Work required: Needed from the data below: every line from the one with "- Four new semaphores." up to and including the one with "2. Offsets and", repeated exactly and with nothing else.
+ + +
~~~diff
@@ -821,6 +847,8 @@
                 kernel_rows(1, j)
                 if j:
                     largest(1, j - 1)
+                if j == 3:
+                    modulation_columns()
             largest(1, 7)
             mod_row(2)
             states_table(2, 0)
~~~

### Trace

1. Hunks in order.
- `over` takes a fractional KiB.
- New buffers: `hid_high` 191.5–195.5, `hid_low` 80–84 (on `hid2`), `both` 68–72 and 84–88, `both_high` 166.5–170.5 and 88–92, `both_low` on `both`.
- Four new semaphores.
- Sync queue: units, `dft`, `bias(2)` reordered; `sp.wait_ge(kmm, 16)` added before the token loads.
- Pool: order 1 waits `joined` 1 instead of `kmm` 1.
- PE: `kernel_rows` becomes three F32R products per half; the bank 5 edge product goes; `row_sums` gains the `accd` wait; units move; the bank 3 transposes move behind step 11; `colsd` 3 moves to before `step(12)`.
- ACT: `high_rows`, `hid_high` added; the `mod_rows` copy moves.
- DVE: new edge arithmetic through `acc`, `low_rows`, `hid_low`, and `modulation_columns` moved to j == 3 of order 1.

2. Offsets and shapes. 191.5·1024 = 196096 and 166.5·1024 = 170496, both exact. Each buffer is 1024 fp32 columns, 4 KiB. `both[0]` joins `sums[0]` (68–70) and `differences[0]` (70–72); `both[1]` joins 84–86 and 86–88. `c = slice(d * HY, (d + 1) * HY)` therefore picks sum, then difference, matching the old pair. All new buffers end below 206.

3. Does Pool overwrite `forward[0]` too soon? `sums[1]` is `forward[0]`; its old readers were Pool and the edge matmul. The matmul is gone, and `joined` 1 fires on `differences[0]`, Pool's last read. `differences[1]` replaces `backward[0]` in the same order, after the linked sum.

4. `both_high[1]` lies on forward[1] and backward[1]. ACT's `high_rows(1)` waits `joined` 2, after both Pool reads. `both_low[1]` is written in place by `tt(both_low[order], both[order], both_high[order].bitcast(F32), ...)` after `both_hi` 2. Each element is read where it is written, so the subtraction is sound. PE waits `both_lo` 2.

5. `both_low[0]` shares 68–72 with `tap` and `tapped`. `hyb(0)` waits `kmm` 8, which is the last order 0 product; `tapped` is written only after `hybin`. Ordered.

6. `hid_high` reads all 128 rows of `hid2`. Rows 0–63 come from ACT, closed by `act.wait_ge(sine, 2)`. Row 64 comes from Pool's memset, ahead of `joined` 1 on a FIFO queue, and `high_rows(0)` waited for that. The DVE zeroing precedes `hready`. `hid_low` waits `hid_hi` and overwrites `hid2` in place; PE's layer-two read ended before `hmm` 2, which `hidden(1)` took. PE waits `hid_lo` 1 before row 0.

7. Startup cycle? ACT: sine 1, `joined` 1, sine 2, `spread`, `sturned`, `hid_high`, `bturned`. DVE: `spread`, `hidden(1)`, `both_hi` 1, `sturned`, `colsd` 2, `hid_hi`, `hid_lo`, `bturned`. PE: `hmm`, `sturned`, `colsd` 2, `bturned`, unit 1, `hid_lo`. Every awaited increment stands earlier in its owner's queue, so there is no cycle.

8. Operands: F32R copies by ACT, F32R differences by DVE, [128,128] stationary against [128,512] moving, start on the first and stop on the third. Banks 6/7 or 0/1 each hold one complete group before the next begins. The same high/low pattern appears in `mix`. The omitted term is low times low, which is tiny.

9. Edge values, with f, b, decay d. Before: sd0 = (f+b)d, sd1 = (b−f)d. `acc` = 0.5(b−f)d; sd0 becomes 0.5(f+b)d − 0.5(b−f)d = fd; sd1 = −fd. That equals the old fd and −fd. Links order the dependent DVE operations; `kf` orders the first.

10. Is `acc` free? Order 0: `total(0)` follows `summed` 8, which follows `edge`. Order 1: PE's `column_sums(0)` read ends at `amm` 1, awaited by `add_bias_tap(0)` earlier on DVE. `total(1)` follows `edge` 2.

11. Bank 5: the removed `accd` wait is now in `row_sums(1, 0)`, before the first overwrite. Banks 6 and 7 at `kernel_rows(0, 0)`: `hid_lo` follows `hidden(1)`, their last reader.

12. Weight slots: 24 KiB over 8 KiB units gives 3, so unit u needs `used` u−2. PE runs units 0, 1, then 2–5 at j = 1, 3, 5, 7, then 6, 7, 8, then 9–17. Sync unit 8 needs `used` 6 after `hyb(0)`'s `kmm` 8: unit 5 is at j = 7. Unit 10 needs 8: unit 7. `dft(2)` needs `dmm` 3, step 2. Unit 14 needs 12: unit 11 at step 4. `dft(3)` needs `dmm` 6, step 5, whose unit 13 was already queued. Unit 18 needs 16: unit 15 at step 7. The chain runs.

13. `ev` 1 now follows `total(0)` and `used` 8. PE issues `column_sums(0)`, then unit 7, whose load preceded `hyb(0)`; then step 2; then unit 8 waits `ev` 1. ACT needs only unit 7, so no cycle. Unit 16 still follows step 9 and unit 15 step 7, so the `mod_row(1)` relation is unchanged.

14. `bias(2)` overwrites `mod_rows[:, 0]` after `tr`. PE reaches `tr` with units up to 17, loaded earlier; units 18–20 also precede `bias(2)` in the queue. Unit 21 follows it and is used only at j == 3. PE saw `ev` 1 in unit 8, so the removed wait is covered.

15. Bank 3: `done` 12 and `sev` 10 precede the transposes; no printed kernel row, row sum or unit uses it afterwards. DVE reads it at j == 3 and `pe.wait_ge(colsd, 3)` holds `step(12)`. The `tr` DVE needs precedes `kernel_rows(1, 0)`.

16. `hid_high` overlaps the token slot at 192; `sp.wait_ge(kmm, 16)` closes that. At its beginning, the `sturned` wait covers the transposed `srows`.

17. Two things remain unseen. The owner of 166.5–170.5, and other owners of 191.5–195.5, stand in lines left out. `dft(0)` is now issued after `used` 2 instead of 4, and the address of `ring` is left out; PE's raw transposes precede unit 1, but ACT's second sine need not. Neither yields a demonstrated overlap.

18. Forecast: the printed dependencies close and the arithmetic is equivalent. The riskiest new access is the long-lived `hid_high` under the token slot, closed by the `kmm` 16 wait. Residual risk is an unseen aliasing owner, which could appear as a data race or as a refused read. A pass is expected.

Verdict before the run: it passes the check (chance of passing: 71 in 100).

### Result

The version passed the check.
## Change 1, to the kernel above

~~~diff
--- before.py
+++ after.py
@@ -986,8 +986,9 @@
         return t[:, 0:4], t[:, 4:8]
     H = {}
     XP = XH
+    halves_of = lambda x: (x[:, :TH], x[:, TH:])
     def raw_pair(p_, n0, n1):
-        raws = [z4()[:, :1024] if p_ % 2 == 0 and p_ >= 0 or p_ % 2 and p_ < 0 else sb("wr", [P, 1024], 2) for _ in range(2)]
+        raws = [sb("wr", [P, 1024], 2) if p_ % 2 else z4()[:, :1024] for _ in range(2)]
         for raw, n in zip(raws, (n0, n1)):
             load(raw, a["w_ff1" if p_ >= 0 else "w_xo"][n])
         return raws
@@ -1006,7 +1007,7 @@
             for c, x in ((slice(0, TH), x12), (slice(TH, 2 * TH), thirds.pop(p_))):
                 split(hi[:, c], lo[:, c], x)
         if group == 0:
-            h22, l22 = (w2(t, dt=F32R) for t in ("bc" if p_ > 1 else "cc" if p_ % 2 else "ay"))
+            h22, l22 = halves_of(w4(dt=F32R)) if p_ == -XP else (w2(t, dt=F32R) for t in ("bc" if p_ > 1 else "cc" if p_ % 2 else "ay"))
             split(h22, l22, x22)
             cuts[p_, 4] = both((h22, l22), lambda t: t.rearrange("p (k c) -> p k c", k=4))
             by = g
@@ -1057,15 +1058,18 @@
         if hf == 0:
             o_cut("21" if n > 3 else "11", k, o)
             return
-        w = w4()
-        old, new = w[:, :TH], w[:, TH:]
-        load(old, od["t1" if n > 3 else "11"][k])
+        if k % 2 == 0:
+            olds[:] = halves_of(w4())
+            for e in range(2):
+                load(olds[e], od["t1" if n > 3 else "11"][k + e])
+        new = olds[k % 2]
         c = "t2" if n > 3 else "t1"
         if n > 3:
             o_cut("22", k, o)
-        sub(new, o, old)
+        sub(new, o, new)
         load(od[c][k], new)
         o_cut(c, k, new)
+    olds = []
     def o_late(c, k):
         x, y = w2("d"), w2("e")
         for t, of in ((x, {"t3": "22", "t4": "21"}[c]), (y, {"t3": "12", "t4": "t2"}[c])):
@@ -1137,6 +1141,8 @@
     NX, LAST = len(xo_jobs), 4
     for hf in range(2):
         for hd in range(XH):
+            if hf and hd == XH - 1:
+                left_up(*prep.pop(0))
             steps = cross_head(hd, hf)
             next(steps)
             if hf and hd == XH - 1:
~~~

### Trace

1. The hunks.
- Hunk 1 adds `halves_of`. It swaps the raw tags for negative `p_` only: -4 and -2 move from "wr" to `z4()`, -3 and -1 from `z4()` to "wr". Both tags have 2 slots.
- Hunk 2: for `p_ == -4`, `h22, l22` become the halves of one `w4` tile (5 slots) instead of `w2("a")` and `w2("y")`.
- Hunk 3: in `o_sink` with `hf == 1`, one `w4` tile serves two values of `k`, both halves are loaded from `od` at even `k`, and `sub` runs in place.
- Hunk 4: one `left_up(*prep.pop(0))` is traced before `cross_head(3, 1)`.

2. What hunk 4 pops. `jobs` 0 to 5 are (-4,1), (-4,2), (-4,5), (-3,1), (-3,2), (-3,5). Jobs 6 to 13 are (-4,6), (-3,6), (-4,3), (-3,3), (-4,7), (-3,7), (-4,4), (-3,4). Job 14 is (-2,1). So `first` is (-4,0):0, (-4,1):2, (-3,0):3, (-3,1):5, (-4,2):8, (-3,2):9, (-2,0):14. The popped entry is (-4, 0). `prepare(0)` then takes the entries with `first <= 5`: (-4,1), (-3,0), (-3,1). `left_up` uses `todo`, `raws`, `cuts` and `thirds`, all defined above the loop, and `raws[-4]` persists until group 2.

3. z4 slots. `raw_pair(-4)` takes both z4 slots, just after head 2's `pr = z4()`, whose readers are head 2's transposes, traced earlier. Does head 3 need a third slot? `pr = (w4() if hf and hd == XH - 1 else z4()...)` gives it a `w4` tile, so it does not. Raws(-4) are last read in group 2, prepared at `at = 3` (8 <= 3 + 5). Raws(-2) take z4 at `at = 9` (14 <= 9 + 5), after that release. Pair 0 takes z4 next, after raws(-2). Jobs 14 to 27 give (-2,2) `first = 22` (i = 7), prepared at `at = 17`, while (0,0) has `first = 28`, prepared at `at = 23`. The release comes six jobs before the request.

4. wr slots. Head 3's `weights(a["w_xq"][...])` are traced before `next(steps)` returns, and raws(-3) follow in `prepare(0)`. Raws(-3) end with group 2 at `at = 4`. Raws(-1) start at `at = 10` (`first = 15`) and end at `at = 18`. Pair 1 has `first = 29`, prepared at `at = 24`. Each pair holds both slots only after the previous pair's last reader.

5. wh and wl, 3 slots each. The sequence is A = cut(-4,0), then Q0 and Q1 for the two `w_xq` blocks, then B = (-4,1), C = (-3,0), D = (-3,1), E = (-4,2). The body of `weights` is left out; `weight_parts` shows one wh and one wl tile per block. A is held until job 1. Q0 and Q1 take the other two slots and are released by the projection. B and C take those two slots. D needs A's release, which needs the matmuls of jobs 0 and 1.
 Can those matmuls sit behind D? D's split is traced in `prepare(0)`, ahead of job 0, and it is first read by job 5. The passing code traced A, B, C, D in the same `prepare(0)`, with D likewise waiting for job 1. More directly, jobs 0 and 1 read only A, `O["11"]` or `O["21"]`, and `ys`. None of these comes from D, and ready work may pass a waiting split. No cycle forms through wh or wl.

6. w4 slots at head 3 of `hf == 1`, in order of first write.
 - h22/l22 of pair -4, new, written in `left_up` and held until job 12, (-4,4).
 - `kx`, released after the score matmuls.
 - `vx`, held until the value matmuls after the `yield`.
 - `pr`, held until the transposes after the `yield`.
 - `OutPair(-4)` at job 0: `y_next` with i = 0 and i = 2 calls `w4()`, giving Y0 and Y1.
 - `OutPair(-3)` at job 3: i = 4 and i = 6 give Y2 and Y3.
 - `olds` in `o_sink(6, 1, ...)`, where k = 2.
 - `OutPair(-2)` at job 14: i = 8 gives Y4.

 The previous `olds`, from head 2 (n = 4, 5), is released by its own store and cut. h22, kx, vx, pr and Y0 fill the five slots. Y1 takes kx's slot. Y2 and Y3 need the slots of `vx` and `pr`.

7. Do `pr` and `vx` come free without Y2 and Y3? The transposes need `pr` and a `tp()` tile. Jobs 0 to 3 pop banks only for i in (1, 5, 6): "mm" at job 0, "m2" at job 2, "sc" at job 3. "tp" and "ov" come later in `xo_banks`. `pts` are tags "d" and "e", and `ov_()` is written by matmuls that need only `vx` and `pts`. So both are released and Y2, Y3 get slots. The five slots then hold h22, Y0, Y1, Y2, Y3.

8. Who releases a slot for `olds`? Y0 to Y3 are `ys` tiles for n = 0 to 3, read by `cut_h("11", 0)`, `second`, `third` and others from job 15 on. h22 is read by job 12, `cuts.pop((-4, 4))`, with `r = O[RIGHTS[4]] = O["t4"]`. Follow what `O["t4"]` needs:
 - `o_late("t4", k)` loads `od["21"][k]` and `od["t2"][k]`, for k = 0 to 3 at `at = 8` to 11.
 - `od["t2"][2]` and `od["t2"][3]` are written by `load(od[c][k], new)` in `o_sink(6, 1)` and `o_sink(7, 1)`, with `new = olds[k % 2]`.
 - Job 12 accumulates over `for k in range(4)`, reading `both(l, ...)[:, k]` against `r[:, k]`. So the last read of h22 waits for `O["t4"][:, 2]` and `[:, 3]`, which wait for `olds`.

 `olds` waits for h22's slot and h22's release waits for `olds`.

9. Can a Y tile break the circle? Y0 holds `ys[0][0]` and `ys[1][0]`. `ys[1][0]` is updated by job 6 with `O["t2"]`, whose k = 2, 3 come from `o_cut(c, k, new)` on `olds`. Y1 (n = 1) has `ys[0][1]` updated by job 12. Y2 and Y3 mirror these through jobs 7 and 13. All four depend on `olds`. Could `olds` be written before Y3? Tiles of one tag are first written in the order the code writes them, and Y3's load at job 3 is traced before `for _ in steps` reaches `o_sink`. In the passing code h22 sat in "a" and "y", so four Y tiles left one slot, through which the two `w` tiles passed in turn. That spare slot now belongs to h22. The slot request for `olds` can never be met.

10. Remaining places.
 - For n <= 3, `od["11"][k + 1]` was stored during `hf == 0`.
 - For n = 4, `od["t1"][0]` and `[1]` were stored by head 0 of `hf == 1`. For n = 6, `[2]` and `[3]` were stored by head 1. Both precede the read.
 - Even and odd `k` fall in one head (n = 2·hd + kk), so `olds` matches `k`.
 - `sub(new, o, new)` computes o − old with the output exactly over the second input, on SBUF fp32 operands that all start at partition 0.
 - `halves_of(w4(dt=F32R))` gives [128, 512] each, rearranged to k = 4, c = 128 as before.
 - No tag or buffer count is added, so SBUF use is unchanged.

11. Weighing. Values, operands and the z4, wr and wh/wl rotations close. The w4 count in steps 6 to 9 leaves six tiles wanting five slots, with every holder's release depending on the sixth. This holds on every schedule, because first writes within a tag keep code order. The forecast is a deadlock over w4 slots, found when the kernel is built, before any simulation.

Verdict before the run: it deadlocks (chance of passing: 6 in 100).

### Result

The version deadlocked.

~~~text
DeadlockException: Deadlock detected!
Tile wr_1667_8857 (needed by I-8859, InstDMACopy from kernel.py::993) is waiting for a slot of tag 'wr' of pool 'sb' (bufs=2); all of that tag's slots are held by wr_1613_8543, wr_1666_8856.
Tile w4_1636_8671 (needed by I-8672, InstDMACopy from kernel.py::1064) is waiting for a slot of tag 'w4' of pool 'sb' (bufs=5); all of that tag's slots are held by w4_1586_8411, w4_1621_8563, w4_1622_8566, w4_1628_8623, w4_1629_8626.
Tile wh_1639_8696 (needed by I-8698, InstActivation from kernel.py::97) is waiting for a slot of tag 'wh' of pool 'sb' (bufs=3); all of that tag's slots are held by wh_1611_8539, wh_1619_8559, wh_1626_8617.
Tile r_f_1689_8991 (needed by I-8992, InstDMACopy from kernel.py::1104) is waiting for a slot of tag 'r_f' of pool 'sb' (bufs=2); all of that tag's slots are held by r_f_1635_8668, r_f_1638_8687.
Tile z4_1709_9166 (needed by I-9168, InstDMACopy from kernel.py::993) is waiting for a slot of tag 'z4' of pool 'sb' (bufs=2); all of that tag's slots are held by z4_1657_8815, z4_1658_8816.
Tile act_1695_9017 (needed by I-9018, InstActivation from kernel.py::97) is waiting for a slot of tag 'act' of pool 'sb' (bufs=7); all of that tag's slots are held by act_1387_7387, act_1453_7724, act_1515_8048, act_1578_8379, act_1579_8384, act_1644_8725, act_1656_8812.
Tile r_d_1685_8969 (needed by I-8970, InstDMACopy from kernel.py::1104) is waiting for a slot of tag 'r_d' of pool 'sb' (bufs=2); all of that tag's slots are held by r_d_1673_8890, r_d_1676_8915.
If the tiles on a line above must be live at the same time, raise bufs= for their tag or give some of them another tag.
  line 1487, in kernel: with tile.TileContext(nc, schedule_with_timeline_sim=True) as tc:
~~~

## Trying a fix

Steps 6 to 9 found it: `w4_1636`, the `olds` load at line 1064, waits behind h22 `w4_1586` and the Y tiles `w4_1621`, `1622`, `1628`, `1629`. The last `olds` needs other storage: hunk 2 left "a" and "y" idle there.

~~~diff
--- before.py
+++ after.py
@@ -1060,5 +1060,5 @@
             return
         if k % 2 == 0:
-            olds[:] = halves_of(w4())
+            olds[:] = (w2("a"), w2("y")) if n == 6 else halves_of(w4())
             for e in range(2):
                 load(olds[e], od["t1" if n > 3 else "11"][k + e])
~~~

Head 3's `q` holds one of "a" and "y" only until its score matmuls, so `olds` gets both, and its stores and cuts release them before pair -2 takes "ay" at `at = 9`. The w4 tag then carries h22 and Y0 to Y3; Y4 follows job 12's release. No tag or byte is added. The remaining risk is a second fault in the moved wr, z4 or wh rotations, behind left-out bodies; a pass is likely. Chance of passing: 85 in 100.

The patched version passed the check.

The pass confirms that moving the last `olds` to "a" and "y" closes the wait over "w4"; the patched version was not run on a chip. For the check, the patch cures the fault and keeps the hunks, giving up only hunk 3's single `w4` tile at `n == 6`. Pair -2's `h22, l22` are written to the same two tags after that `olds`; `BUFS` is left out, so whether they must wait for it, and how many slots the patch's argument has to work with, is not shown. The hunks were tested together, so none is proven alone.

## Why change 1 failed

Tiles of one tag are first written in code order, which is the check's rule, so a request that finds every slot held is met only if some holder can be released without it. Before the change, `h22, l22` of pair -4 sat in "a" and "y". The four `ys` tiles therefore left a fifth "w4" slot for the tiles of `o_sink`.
+ + +
Problem solution:
- Four new semaphores.
- Sync queue: units, `dft`, `bias(2)` reordered; `sp.wait_ge(kmm, 16)` added before the token loads.
- Pool: order 1 waits `joined` 1 instead of `kmm` 1.
- PE: `kernel_rows` becomes three F32R products per half; the bank 5 edge product goes; `row_sums` gains the `accd` wait; units move; the bank 3 transposes move behind step 11; `colsd` 3 moves to before `step(12)`.
- ACT: `high_rows`, `hid_high` added; the `mod_rows` copy moves.
- DVE: new edge arithmetic through `acc`, `low_rows`, `hid_low`, and `modulation_columns` moved to j == 3 of order 1.

2. Offsets and shapes. 191.5·1024 = 196096 and 166.5·1024 = 170496, both exact. Each buffer is 1024 fp32 columns, 4 KiB. `both[0]` joins `sums[0]` (68–70) and `differences[0]` (70–72); `both[1]` joins 84–86 and 86–88. `c = slice(d * HY, (d + 1) * HY)` therefore picks sum, then difference, matching the old pair. All new buffers end below 206.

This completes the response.